Exercise data:
::::
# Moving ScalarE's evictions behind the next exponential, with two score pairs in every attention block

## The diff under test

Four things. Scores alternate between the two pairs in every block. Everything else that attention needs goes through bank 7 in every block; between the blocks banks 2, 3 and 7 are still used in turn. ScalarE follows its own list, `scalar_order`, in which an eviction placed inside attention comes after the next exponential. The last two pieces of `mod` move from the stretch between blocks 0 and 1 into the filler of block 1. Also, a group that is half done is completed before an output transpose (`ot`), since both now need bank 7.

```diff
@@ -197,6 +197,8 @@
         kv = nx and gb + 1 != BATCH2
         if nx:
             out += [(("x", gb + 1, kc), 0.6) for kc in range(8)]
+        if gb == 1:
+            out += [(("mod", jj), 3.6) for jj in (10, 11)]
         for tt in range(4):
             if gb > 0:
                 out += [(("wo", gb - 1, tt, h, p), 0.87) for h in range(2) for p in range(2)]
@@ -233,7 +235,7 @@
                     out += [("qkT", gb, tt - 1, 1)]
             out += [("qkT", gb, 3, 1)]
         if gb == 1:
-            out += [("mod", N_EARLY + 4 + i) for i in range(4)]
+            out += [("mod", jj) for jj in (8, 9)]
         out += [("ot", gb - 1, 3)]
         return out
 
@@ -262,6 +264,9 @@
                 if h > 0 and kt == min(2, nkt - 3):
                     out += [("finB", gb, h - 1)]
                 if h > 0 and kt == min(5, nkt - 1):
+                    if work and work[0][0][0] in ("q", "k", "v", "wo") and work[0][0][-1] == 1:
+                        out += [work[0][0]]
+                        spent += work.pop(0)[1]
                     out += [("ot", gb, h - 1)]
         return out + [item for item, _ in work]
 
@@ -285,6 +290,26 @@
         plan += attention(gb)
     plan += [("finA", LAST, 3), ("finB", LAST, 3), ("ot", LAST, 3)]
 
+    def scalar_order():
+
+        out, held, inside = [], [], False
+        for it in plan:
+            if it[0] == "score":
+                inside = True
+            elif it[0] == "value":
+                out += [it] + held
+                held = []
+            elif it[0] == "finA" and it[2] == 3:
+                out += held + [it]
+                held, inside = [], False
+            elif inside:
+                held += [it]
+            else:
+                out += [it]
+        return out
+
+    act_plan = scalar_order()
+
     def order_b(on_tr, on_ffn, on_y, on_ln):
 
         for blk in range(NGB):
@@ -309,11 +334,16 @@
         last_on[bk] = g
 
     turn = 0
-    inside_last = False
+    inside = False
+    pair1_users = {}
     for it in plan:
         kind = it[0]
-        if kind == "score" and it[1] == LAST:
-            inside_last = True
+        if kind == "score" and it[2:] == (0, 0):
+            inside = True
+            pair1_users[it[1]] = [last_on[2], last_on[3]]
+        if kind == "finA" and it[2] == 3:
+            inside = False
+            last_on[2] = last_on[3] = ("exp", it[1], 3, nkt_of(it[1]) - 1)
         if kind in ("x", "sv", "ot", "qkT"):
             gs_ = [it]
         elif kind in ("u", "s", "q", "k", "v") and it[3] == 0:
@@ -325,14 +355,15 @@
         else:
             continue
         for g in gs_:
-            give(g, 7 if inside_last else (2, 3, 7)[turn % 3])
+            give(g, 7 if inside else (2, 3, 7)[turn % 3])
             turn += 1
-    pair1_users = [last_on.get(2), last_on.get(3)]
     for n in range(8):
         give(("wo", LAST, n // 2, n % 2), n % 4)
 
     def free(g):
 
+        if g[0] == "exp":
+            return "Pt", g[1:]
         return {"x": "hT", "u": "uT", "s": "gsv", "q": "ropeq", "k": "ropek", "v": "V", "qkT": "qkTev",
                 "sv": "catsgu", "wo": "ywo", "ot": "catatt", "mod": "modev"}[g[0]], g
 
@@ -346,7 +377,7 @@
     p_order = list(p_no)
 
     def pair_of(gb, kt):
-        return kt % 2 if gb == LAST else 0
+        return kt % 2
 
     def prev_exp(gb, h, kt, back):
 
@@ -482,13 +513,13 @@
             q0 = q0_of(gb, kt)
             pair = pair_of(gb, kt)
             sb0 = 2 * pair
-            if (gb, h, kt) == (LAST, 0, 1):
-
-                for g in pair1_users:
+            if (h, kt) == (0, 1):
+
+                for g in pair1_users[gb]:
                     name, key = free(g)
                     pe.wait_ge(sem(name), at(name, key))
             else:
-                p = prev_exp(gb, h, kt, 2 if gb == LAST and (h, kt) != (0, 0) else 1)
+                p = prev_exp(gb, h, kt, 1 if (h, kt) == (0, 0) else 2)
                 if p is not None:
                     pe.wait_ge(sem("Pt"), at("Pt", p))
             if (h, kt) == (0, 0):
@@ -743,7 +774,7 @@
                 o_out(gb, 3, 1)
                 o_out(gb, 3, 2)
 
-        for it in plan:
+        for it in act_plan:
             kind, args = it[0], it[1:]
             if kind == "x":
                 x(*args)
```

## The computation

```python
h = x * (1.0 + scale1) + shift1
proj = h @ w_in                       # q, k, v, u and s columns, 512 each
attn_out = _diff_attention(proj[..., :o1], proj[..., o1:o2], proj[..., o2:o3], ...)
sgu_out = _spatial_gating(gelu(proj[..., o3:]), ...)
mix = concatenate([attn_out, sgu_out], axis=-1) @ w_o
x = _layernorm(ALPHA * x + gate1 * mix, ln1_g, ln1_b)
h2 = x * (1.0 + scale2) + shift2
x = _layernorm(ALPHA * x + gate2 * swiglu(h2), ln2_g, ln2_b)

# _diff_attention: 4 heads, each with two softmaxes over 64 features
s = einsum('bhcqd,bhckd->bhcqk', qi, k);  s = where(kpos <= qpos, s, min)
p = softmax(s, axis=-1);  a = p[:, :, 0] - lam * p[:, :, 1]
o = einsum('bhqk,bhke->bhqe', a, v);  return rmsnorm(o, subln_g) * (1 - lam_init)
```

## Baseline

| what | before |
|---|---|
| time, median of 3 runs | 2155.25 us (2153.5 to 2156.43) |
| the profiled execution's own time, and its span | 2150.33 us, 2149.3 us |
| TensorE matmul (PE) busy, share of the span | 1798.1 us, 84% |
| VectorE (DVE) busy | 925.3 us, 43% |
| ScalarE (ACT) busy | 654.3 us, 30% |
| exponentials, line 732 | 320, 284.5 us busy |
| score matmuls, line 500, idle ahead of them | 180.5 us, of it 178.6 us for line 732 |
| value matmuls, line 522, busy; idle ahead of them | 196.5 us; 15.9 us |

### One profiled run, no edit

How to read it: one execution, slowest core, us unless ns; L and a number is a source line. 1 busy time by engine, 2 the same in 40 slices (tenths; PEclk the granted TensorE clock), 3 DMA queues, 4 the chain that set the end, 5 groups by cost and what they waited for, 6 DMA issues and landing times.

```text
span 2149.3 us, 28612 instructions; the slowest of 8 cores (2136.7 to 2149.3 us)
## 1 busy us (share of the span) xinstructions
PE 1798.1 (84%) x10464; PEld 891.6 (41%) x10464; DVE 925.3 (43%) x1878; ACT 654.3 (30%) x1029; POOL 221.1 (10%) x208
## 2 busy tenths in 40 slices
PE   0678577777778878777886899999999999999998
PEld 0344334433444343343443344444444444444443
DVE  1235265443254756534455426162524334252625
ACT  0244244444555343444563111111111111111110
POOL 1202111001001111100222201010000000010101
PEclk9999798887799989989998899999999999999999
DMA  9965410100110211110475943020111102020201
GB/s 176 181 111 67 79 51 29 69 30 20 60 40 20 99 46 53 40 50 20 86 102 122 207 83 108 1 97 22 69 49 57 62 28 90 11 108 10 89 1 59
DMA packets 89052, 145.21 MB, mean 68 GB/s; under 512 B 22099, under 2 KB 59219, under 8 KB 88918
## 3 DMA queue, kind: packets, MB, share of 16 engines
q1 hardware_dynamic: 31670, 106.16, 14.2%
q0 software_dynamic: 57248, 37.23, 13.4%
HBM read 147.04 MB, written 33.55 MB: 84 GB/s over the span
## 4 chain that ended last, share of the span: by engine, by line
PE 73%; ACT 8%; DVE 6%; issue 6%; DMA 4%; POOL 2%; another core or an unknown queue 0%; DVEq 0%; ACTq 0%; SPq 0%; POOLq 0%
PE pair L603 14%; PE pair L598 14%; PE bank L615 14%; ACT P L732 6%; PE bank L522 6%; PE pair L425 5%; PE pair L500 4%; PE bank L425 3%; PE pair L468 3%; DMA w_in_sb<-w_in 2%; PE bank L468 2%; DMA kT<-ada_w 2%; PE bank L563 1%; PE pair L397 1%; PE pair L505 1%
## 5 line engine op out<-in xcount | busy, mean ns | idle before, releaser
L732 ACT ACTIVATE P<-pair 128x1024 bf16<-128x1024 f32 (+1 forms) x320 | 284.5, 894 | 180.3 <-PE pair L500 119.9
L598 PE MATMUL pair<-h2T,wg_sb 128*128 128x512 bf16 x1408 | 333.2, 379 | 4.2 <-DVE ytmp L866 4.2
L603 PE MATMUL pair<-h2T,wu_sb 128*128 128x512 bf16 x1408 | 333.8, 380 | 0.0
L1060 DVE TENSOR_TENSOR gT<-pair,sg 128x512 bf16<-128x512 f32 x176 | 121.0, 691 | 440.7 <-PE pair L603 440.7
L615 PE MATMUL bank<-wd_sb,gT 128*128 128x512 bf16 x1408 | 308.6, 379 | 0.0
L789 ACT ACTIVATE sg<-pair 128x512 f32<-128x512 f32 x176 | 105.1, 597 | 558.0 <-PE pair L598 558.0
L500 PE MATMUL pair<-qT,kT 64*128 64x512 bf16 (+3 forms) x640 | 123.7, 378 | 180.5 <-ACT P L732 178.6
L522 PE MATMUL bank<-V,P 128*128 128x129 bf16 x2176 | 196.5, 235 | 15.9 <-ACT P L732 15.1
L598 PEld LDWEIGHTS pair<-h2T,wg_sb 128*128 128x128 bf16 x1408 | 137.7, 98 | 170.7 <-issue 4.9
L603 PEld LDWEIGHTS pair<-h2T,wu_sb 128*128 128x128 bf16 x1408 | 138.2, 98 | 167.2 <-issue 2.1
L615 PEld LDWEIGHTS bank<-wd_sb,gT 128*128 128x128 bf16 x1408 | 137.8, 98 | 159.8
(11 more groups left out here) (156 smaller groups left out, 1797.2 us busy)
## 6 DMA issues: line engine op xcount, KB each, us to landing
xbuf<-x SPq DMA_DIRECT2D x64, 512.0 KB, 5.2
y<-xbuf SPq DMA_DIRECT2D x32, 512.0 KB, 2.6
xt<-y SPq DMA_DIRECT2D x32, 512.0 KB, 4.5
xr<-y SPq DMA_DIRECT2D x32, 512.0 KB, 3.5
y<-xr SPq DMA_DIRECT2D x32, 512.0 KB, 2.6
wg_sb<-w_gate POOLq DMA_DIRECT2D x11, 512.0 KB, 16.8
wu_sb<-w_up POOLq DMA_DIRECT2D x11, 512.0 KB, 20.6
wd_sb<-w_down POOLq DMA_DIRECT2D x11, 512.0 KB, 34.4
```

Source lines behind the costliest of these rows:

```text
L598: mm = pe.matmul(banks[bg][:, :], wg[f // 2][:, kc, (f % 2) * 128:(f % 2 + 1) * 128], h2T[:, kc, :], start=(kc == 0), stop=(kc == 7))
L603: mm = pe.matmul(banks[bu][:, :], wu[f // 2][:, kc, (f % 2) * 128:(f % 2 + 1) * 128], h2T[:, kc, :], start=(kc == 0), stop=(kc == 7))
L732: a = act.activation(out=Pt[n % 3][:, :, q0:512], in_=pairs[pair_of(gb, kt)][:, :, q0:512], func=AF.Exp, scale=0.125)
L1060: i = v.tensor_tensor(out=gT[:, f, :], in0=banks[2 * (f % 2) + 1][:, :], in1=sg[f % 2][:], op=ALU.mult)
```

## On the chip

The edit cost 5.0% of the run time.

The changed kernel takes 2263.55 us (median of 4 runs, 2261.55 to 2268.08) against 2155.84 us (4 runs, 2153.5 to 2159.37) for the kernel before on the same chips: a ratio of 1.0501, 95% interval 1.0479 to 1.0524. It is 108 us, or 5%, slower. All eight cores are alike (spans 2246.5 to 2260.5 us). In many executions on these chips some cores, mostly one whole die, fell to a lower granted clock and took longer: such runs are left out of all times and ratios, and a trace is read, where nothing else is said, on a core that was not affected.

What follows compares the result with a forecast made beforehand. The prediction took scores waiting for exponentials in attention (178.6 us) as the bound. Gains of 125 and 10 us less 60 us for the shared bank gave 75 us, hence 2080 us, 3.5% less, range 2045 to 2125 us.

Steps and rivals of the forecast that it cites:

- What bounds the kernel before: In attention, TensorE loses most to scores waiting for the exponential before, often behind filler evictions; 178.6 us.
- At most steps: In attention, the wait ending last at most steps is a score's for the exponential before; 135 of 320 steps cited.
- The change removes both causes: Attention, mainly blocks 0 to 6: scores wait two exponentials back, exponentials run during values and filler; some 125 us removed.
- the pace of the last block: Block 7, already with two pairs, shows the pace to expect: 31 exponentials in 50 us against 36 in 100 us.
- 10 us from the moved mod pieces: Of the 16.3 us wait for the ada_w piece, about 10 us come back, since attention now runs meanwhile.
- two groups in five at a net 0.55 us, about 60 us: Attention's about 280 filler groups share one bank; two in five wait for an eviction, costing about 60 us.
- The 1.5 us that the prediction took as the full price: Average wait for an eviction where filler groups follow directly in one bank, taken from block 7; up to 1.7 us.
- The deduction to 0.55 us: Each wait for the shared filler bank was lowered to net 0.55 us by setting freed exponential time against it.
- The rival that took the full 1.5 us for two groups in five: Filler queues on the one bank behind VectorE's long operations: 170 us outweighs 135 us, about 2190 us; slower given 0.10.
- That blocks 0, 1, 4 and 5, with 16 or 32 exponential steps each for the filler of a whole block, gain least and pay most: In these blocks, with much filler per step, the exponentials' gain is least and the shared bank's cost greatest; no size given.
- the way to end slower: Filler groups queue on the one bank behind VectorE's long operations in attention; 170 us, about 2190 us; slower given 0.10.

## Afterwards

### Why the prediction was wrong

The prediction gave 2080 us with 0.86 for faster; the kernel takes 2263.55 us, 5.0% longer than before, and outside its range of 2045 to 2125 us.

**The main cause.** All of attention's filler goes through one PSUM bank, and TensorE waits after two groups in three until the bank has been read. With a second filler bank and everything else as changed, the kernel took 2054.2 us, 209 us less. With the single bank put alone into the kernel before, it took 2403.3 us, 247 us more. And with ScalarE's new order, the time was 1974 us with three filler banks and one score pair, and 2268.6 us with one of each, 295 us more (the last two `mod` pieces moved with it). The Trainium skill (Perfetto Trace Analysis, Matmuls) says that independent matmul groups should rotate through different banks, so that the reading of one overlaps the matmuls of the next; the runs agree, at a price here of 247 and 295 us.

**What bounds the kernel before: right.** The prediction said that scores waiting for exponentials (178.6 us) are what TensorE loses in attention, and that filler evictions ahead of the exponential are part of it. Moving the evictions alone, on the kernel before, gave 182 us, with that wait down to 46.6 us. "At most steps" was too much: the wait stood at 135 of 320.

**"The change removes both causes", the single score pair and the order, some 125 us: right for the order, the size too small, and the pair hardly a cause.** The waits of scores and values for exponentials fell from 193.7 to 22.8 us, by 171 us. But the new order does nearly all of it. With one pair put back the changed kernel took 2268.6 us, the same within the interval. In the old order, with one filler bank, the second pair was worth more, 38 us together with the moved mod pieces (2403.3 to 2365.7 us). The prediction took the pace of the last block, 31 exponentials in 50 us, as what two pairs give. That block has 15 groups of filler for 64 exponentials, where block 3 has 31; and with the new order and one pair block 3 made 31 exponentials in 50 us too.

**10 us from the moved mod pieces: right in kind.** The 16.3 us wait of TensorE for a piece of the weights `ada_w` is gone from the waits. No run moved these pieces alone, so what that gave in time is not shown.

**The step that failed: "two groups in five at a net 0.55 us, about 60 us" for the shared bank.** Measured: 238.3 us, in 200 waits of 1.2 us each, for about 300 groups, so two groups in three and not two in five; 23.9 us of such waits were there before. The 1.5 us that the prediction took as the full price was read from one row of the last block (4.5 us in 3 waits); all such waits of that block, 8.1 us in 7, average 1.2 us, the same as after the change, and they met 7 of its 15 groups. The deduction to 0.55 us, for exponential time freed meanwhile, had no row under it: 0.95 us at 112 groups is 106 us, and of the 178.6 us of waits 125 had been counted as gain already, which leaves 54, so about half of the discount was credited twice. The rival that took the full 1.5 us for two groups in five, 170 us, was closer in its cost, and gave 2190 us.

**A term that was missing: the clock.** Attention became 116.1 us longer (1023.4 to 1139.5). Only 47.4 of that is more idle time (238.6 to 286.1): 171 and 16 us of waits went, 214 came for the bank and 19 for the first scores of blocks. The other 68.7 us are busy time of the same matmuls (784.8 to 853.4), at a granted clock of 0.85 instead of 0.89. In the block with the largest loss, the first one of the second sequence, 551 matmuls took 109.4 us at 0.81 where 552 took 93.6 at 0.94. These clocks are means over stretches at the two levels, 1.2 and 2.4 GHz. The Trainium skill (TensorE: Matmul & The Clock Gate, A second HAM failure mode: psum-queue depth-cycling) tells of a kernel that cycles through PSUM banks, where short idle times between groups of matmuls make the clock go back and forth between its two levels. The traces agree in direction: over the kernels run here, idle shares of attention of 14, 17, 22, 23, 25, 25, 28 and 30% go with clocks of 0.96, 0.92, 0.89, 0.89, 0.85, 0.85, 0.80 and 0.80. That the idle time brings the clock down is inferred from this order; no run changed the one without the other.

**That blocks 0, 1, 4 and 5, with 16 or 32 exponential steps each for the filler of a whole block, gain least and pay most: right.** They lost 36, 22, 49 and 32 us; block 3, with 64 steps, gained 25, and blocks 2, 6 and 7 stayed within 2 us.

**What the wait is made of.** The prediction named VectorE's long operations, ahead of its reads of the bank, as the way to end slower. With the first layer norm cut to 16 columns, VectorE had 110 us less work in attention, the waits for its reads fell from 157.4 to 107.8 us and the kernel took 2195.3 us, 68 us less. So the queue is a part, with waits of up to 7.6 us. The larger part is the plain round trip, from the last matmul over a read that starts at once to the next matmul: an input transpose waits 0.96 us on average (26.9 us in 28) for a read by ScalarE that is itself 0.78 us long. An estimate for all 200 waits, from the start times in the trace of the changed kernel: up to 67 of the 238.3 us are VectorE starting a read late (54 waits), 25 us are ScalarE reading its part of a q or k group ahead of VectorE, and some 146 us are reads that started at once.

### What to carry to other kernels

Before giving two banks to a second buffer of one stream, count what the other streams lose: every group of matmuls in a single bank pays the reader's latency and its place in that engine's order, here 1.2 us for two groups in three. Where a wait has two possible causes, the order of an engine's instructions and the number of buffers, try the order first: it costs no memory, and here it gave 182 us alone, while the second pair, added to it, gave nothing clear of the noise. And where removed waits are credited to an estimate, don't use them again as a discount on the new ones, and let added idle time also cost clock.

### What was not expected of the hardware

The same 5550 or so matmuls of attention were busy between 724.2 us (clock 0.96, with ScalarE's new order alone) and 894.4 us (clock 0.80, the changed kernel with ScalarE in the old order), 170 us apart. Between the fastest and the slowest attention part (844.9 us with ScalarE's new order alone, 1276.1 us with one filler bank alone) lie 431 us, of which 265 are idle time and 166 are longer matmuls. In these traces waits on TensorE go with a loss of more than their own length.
::::
Problem to solve: Which of the lines above carry the string "elif"? Copy every one.

Solution to this problem:
+            elif it[0] == "value":
+            elif it[0] == "finA" and it[2] == 3:
+            elif inside:
         elif kind in ("u", "s", "q", "k", "v") and it[3] == 0:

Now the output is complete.